▸ TO DO
Your response must be made up of each line in the data below that contains the string "version".

▸ EXTRACTED MATERIAL
*** Begin section ***

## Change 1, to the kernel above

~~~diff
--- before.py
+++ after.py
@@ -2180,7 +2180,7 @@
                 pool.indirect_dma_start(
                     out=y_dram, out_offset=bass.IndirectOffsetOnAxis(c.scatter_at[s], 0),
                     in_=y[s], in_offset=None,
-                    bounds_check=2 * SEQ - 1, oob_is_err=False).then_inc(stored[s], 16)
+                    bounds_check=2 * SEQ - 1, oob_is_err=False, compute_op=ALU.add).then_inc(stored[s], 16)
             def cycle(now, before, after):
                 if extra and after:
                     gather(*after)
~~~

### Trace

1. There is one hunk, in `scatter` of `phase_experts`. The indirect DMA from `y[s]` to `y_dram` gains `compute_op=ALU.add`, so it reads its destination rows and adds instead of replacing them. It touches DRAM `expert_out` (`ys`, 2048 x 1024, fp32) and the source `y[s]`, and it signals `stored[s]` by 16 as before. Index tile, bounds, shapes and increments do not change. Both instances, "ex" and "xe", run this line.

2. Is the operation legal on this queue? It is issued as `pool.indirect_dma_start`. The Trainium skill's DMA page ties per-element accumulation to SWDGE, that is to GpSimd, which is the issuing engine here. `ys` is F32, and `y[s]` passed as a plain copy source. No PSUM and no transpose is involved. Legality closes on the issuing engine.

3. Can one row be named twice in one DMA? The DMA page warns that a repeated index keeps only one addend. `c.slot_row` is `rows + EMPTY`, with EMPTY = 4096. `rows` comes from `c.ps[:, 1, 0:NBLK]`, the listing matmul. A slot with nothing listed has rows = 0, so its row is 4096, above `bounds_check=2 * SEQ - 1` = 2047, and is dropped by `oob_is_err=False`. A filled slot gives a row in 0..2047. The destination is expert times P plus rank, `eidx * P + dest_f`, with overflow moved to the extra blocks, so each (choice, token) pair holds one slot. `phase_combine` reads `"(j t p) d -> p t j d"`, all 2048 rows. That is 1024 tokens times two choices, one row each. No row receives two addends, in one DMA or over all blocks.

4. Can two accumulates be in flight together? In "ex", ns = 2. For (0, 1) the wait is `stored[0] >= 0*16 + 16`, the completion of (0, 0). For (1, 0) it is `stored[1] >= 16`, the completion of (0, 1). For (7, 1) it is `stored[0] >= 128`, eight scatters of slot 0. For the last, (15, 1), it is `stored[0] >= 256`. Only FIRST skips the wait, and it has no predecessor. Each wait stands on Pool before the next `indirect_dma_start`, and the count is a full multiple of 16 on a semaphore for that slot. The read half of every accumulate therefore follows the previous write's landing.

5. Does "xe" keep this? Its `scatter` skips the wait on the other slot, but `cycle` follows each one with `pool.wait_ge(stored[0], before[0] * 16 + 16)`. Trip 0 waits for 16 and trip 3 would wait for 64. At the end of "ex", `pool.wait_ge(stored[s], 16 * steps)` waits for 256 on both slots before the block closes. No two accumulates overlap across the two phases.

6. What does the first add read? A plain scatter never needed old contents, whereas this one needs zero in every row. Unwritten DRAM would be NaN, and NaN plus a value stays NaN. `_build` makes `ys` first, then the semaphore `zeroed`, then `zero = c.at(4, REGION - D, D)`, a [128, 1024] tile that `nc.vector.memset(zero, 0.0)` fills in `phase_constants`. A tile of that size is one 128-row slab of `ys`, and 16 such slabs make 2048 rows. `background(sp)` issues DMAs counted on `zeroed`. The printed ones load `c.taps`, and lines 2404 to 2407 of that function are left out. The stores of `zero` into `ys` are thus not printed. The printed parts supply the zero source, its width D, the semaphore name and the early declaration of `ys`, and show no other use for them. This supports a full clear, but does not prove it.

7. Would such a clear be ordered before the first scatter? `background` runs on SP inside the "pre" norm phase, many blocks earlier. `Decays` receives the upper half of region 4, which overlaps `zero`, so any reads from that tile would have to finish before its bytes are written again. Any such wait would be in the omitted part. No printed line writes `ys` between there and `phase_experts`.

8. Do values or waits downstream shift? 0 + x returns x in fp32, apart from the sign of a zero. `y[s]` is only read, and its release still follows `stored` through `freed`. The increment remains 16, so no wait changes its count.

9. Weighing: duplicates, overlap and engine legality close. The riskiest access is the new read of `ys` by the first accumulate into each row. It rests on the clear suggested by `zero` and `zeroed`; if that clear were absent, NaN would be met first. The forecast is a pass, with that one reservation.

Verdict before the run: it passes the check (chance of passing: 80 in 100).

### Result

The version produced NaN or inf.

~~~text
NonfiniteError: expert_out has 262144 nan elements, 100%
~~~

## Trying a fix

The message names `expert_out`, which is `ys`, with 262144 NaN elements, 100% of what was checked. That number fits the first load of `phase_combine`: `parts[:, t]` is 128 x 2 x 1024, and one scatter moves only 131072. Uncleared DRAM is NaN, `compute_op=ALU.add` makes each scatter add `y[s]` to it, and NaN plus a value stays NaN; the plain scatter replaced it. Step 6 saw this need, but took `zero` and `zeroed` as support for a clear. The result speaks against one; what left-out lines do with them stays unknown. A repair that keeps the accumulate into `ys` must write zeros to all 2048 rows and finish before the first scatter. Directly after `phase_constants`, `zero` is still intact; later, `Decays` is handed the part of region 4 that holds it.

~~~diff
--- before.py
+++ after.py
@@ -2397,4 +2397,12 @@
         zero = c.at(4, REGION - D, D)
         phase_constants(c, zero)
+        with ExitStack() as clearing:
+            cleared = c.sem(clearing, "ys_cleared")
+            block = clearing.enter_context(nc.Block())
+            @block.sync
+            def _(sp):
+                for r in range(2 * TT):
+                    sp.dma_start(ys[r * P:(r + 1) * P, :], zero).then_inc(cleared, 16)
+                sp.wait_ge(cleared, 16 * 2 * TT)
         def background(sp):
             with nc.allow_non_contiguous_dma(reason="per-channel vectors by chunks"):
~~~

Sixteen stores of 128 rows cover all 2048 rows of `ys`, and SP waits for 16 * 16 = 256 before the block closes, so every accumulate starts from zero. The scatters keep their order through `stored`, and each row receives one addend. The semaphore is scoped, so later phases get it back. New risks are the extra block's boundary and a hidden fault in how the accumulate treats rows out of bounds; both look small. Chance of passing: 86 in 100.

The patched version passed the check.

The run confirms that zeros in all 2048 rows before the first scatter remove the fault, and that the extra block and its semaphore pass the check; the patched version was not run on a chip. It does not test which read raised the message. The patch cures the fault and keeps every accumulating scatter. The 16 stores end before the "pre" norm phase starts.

*** End section ***

▸ TASK OUTPUT
The version produced NaN or inf.
The patched version passed the check.
The run confirms that zeros in all 2048 rows before the first scatter remove the fault, and that the extra block and its semaphore pass the check; the patched version was not run on a chip. It does not test which read raised the message. The patch cures the fault and keeps every accumulating scatter. The 16 stores end before the "pre" norm phase starts.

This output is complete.